Records shown:
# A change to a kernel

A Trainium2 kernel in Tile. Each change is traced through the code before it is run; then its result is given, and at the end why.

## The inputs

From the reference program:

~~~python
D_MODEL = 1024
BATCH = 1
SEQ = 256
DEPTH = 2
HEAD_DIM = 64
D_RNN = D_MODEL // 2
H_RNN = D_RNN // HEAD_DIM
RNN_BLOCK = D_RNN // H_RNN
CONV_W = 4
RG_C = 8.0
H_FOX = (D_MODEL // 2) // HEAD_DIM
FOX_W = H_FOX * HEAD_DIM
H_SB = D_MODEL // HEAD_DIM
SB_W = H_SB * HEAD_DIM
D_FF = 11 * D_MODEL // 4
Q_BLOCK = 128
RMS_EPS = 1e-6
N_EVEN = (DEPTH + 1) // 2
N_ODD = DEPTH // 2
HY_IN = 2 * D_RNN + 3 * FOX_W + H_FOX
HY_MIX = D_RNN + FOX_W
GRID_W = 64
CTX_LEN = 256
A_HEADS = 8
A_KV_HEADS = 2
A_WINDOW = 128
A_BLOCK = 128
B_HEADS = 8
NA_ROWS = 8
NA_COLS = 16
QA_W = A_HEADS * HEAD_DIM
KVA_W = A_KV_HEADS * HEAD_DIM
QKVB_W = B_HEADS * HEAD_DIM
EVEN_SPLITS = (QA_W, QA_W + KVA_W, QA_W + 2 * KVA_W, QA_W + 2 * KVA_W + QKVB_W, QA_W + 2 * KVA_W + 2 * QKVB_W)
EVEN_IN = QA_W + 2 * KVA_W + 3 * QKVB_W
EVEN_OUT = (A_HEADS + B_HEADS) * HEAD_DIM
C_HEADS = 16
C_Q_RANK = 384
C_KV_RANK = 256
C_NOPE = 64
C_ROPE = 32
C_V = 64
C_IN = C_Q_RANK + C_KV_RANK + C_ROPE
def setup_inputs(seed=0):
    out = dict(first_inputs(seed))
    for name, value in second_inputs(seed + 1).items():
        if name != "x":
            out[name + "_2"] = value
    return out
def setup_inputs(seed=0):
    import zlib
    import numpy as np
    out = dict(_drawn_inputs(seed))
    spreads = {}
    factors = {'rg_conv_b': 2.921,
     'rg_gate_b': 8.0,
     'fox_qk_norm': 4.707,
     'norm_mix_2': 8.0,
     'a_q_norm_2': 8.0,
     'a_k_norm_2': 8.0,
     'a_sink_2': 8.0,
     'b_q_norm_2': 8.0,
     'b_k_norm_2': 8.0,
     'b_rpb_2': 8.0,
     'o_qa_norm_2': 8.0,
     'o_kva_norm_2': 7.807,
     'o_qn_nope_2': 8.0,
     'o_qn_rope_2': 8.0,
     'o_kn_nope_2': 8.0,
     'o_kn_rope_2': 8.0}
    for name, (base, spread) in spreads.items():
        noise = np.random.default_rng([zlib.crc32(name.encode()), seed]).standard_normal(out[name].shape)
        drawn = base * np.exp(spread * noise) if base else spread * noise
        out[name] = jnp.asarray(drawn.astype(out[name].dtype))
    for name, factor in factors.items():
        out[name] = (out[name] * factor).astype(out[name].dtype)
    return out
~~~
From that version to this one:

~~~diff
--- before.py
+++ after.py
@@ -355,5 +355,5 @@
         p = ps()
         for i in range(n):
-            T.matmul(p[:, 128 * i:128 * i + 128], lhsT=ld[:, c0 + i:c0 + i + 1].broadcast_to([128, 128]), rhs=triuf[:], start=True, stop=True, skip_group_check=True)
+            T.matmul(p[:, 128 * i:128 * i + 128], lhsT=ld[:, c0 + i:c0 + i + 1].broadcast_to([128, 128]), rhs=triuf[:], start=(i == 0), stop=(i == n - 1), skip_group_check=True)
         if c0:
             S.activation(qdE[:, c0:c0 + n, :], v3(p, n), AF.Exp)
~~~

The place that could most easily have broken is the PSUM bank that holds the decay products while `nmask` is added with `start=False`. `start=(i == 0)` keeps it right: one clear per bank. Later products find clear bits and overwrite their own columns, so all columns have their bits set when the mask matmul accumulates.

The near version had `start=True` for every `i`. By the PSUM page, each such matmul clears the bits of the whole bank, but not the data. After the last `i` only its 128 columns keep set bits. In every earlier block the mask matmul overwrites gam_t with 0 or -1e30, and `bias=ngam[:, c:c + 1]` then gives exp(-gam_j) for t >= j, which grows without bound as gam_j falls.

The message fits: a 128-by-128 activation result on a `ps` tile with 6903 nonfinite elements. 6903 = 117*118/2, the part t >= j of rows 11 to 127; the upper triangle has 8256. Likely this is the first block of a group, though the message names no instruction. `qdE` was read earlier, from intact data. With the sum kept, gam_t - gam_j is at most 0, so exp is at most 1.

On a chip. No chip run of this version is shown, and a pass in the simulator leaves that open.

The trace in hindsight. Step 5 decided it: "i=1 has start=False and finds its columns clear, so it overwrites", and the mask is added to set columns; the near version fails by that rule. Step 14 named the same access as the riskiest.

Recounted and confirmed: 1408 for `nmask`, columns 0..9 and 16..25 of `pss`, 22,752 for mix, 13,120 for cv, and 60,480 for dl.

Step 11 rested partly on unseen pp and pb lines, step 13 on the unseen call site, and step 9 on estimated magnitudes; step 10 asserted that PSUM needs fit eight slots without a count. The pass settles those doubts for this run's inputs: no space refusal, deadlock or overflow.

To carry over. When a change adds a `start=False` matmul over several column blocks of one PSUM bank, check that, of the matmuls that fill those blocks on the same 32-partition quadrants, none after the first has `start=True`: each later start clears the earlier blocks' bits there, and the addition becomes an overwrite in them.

What you are asked to do: Go through the records and count the lines that include the string "items"; state that number alone.

Exercise output: 3